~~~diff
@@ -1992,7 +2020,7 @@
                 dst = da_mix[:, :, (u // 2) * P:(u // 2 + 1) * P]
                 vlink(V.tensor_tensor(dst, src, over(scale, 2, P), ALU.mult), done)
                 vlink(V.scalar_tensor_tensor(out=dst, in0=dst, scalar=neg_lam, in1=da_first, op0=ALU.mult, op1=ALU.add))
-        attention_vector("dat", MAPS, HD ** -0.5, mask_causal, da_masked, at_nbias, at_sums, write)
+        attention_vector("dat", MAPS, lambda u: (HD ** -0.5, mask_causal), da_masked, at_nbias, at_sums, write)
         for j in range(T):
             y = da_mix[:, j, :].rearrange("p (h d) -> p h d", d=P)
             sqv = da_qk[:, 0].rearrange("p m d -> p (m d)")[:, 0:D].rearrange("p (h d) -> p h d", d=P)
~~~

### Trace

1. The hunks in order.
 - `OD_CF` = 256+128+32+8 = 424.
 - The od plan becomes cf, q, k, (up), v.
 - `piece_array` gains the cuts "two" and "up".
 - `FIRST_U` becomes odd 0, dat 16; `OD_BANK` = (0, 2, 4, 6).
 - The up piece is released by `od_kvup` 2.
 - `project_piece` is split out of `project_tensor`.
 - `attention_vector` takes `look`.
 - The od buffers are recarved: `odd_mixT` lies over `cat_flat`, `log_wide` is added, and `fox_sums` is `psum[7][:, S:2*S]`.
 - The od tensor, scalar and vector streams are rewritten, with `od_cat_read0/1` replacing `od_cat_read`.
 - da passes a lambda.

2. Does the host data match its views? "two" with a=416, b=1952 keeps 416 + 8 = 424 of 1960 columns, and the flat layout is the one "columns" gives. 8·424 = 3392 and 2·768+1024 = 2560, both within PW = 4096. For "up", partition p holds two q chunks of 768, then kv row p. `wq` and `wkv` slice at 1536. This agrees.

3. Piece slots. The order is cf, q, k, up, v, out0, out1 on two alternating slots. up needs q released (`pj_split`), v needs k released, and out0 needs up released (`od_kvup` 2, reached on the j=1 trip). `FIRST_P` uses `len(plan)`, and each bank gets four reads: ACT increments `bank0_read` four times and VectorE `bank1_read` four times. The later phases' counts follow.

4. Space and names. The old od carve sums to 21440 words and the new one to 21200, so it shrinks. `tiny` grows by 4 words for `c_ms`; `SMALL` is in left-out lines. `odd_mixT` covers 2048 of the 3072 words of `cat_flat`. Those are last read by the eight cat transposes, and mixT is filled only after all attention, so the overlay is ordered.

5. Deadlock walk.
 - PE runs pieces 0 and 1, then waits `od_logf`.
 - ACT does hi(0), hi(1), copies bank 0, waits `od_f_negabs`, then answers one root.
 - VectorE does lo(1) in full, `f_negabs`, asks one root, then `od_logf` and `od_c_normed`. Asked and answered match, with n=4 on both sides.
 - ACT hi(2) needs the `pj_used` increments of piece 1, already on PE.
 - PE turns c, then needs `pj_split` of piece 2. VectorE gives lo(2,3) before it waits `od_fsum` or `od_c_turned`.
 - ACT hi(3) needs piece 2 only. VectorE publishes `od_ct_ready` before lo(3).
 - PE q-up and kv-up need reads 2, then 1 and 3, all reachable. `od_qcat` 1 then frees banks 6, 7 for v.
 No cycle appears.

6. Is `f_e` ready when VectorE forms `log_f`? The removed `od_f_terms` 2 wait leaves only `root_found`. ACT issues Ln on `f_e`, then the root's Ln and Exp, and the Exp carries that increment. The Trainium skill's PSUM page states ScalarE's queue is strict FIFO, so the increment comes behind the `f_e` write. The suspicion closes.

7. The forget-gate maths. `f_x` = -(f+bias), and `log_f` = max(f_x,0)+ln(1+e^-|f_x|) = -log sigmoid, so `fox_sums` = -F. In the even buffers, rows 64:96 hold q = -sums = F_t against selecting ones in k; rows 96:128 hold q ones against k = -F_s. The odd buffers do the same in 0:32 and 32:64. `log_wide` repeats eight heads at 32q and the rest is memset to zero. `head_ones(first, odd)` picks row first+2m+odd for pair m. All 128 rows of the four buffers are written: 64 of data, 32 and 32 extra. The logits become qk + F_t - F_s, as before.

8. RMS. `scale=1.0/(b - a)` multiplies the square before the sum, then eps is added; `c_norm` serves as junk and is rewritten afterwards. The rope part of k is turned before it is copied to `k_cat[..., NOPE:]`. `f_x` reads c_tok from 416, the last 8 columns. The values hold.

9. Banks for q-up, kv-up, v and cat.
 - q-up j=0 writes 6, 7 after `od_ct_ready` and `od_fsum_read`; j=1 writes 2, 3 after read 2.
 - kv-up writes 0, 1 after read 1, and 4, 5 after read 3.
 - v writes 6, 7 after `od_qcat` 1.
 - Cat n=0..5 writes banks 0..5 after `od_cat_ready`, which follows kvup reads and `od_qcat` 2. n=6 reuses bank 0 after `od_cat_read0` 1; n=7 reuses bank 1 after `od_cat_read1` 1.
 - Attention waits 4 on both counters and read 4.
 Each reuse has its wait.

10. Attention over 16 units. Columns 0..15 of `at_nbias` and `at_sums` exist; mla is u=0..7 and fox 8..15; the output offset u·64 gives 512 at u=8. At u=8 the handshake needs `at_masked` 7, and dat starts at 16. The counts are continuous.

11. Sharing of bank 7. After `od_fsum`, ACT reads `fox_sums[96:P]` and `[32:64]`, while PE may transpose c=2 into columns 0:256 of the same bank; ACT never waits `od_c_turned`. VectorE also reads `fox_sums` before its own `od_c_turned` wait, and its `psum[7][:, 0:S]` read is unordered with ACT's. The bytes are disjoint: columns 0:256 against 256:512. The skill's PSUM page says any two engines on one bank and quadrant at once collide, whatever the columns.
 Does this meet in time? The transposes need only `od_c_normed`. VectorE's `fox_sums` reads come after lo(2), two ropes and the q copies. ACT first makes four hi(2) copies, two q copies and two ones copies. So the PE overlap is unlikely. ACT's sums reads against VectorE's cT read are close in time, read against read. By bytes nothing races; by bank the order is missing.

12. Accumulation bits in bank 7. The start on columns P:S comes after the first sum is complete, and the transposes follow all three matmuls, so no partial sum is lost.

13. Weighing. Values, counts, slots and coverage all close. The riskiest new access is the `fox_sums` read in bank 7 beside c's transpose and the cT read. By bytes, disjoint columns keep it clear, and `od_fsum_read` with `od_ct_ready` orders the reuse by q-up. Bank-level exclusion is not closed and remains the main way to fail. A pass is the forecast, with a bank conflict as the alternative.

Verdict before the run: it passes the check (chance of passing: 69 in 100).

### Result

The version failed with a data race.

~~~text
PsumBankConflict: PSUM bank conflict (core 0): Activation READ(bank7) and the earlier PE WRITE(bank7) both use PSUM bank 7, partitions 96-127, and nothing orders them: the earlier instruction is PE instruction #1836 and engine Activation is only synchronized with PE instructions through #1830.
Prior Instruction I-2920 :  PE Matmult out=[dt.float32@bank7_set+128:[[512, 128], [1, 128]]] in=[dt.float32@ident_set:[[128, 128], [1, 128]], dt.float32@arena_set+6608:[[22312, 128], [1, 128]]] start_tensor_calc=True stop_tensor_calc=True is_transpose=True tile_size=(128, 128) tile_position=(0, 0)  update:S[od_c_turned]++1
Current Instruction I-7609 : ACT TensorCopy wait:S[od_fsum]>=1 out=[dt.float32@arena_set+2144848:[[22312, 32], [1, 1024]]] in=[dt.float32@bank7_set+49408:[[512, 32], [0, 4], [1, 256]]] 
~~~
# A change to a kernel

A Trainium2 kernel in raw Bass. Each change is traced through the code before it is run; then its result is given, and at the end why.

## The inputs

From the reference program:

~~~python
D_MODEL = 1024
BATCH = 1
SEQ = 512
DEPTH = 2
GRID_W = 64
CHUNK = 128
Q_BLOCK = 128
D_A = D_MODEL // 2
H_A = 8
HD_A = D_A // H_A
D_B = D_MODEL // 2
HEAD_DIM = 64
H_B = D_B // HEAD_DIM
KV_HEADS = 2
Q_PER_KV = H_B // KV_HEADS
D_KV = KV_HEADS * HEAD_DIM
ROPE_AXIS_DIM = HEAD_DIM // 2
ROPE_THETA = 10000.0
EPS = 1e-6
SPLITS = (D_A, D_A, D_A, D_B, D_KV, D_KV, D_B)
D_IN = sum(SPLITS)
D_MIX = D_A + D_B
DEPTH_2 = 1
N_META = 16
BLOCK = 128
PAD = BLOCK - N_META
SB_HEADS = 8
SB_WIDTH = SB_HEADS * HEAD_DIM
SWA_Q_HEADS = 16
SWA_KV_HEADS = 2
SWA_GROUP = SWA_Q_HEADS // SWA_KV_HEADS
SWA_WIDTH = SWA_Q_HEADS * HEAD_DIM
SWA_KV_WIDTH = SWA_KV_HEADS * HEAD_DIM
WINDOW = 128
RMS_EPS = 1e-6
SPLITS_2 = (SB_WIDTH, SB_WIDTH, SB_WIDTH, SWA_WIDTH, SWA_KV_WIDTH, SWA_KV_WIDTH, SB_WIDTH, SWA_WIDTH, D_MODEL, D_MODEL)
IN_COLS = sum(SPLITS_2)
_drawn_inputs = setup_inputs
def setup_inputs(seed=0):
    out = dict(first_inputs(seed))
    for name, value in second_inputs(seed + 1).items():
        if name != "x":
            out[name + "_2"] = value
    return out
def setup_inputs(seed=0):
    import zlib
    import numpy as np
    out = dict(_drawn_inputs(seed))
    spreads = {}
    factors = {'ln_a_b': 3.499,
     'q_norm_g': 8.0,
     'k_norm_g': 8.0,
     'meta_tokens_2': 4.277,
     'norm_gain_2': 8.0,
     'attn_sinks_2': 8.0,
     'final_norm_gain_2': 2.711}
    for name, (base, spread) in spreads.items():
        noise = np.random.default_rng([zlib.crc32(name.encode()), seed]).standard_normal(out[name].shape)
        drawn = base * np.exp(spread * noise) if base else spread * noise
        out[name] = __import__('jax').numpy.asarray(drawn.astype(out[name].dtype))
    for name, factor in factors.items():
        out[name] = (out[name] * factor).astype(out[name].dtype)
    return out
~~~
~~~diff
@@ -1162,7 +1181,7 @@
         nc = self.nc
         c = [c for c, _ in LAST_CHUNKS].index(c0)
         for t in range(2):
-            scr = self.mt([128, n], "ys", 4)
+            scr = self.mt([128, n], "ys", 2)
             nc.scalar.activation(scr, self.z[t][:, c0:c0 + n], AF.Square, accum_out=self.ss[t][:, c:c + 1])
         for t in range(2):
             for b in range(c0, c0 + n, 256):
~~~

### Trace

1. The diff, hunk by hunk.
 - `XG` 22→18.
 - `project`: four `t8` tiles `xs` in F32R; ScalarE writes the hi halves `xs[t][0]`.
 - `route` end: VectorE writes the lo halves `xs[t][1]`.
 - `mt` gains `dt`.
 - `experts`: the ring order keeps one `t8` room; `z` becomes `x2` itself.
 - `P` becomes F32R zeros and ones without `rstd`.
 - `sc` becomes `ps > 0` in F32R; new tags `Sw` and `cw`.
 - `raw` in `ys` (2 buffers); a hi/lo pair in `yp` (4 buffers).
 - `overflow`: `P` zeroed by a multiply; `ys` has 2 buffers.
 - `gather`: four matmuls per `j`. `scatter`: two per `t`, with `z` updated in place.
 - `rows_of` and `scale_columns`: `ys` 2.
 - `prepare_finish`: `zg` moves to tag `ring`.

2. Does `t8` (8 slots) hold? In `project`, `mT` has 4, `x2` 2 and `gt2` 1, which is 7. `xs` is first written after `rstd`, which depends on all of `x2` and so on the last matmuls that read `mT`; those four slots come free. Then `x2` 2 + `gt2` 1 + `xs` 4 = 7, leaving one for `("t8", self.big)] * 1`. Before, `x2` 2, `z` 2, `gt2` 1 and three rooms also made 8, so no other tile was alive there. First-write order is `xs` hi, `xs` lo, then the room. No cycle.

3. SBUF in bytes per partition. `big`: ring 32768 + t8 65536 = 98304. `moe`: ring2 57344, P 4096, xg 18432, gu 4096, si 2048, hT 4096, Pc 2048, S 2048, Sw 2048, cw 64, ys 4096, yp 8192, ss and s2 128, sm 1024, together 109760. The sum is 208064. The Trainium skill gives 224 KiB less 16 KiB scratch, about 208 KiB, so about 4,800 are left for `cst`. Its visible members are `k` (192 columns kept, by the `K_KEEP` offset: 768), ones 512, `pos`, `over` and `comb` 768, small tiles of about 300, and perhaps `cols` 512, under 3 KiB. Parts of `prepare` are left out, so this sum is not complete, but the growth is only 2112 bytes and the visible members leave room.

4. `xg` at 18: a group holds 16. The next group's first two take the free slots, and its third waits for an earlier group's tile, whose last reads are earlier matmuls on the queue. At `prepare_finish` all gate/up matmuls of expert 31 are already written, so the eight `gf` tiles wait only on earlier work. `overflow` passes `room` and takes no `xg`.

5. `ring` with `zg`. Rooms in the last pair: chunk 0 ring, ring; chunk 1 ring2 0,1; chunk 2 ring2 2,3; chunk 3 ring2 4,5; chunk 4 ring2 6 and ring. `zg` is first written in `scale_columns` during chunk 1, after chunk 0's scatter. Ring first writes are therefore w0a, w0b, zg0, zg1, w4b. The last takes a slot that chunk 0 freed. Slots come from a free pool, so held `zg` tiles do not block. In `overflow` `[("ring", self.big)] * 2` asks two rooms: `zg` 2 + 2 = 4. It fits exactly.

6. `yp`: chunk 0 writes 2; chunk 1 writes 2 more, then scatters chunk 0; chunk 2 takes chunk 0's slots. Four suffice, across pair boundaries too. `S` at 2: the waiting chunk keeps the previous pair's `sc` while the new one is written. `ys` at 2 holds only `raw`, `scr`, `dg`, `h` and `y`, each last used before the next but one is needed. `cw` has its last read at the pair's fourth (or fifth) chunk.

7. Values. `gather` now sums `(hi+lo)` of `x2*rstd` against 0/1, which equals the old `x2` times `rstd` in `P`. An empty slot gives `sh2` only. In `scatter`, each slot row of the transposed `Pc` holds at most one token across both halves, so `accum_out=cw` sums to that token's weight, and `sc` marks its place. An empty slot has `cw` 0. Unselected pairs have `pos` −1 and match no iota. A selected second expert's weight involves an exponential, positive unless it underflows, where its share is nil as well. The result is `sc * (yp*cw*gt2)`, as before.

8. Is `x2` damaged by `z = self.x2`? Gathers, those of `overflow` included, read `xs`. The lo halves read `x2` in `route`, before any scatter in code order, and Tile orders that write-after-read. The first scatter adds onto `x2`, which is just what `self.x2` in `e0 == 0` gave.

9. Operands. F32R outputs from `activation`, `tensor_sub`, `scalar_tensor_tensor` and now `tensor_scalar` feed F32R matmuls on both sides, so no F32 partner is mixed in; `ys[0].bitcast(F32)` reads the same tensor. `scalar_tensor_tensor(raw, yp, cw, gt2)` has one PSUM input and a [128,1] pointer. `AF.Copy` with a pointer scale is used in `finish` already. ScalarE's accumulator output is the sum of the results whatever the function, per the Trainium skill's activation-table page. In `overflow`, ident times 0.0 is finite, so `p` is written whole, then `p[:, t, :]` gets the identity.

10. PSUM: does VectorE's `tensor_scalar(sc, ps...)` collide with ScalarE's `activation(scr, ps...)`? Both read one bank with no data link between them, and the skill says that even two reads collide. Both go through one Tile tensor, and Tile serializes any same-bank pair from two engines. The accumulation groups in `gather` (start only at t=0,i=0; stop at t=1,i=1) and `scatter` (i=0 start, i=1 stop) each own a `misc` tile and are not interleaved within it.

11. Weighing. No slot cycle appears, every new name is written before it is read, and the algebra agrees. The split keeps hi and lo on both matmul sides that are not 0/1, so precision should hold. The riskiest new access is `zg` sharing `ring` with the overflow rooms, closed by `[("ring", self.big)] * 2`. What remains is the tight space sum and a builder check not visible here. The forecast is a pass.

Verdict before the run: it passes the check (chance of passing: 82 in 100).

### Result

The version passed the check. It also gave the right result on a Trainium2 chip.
_ _ _ _ _
# [ACTION ITEM]
Your response should contain each line of the entries above that holds the string "page".

# [EXERCISE SOLUTION]
6. Is `f_e` ready when VectorE forms `log_f`? The removed `od_f_terms` 2 wait leaves only `root_found`. ACT issues Ln on `f_e`, then the root's Ln and Exp, and the Exp carries that increment. The Trainium skill's PSUM page states ScalarE's queue is strict FIFO, so the increment comes behind the `f_e` write. The suspicion closes.
11. Sharing of bank 7. After `od_fsum`, ACT reads `fox_sums[96:P]` and `[32:64]`, while PE may transpose c=2 into columns 0:256 of the same bank; ACT never waits `od_c_turned`. VectorE also reads `fox_sums` before its own `od_c_turned` wait, and its `psum[7][:, 0:S]` read is unordered with ACT's. The bytes are disjoint: columns 0:256 against 256:512. The skill's PSUM page says any two engines on one bank and quadrant at once collide, whatever the columns.
9. Operands. F32R outputs from `activation`, `tensor_sub`, `scalar_tensor_tensor` and now `tensor_scalar` feed F32R matmuls on both sides, so no F32 partner is mixed in; `ys[0].bitcast(F32)` reads the same tensor. `scalar_tensor_tensor(raw, yp, cw, gt2)` has one PSUM input and a [128,1] pointer. `AF.Copy` with a pointer scale is used in `finish` already. ScalarE's accumulator output is the sum of the results whatever the function, per the Trainium skill's activation-table page. In `overflow`, ident times 0.0 is finite, so `p` is written whole, then `p[:, t, :]` gets the identity.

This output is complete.